Start of Block

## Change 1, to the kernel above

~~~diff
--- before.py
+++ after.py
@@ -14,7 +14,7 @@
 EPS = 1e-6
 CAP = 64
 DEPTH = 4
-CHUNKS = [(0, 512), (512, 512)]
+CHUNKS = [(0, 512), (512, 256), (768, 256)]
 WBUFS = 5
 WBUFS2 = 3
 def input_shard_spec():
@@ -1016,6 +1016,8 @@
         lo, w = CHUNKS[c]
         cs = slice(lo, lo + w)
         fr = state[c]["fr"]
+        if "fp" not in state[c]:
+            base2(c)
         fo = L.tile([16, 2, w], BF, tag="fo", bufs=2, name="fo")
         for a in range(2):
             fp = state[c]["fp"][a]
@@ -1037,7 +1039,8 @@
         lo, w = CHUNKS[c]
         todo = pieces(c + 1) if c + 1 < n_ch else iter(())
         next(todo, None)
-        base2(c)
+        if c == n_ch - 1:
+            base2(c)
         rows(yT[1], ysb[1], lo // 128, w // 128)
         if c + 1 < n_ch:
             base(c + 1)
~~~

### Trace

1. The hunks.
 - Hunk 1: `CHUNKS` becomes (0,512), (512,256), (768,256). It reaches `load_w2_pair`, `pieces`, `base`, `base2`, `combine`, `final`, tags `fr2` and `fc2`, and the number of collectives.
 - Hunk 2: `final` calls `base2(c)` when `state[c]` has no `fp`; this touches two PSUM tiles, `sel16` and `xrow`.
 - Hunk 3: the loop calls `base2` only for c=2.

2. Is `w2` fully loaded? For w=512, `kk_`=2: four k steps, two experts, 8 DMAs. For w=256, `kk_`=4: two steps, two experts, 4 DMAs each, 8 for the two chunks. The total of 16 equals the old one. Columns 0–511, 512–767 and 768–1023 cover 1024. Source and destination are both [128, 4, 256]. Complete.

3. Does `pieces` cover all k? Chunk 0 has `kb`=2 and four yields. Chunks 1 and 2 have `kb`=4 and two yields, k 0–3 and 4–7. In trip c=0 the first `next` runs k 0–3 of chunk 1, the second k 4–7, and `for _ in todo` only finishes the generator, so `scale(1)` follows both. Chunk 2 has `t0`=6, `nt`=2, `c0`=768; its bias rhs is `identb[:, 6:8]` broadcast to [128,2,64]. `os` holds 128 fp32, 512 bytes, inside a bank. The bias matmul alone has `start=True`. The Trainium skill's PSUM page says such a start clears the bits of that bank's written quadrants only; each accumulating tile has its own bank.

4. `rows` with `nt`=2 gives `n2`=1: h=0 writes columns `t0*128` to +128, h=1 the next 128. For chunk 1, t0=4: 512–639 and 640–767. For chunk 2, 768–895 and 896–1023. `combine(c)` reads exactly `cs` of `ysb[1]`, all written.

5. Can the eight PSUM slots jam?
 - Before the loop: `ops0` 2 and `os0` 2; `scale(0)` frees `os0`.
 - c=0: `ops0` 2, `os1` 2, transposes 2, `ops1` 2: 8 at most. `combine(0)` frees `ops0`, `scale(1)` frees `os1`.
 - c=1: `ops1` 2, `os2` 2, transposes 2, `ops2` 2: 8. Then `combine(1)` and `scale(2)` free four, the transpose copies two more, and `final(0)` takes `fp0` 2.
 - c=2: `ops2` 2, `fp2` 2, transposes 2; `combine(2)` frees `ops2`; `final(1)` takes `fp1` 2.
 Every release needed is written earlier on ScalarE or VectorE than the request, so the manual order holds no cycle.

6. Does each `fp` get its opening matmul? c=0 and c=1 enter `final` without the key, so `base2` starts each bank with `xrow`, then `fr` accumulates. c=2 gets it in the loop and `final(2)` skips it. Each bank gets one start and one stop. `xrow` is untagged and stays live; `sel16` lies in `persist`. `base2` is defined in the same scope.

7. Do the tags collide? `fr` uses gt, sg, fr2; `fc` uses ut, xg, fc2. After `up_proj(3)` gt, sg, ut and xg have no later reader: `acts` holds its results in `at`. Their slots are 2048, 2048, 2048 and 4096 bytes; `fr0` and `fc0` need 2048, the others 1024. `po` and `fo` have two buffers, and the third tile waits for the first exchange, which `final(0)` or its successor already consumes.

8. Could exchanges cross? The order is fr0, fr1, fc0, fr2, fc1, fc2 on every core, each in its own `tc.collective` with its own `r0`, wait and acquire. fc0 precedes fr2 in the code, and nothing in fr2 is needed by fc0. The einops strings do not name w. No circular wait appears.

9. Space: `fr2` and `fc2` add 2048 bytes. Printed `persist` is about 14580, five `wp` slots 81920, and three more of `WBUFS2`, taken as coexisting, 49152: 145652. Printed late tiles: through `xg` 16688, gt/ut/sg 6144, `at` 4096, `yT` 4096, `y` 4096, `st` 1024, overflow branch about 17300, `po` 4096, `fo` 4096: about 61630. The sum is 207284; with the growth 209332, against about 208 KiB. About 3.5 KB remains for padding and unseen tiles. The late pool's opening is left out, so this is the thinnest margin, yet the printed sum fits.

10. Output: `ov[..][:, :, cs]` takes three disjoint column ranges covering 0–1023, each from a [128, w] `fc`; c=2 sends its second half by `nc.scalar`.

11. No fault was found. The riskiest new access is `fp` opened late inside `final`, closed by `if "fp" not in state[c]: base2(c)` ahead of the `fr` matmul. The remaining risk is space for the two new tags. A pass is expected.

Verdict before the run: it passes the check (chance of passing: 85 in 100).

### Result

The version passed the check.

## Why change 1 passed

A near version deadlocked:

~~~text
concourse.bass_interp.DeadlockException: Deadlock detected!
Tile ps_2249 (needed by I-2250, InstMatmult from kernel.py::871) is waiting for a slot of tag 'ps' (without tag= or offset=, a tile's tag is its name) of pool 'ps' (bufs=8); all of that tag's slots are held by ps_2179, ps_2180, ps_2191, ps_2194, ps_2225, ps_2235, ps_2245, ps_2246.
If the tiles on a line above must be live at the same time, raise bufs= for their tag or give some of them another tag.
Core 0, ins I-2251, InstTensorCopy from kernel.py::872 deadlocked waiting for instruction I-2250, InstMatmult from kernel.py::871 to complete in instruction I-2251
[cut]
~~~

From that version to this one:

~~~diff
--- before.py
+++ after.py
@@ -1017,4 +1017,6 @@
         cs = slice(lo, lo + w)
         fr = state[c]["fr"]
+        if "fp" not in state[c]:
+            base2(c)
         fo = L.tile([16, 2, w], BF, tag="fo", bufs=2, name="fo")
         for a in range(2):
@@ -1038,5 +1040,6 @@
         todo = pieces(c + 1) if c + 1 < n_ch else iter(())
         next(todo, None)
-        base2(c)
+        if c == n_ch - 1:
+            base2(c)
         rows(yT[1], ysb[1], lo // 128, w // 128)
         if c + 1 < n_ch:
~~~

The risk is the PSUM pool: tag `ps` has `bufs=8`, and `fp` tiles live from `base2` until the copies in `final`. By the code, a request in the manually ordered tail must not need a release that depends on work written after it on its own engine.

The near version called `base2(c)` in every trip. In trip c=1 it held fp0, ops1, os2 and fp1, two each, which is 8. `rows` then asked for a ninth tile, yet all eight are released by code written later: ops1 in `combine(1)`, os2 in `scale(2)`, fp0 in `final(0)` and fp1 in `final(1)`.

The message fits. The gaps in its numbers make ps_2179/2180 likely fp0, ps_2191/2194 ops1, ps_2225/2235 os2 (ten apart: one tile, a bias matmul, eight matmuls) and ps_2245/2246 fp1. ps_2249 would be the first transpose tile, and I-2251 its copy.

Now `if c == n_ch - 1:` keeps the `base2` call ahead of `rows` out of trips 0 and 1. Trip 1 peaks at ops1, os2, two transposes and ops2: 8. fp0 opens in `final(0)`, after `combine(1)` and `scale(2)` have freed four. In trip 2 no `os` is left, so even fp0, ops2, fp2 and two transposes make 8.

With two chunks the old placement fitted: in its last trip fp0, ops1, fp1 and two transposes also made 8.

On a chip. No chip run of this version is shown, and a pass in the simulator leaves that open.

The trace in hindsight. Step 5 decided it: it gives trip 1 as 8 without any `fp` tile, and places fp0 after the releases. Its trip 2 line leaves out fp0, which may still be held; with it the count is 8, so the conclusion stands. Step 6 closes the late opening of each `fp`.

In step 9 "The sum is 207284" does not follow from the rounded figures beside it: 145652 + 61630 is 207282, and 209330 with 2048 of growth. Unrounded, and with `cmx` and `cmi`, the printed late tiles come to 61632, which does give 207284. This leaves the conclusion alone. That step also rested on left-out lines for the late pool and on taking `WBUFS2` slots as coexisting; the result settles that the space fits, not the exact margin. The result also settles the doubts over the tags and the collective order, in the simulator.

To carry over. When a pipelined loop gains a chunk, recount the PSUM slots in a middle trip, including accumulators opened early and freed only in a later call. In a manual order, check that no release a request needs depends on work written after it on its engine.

End of Block

Exercise requirements: Please copy each line of the records above that holds the word "simulator".

Solution to this problem:
On a chip. No chip run of this version is shown, and a pass in the simulator leaves that open.
In step 9 "The sum is 207284" does not follow from the rounded figures beside it: 145652 + 61630 is 207282, and 209330 with 2048 of growth. Unrounded, and with `cmx` and `cmi`, the printed late tiles come to 61632, which does give 207284. This leaves the conclusion alone. That step also rested on left-out lines for the late pool and on taking `WBUFS2` slots as coexisting; the result settles that the space fits, not the exact margin. The result also settles the doubts over the tags and the collective order, in the simulator.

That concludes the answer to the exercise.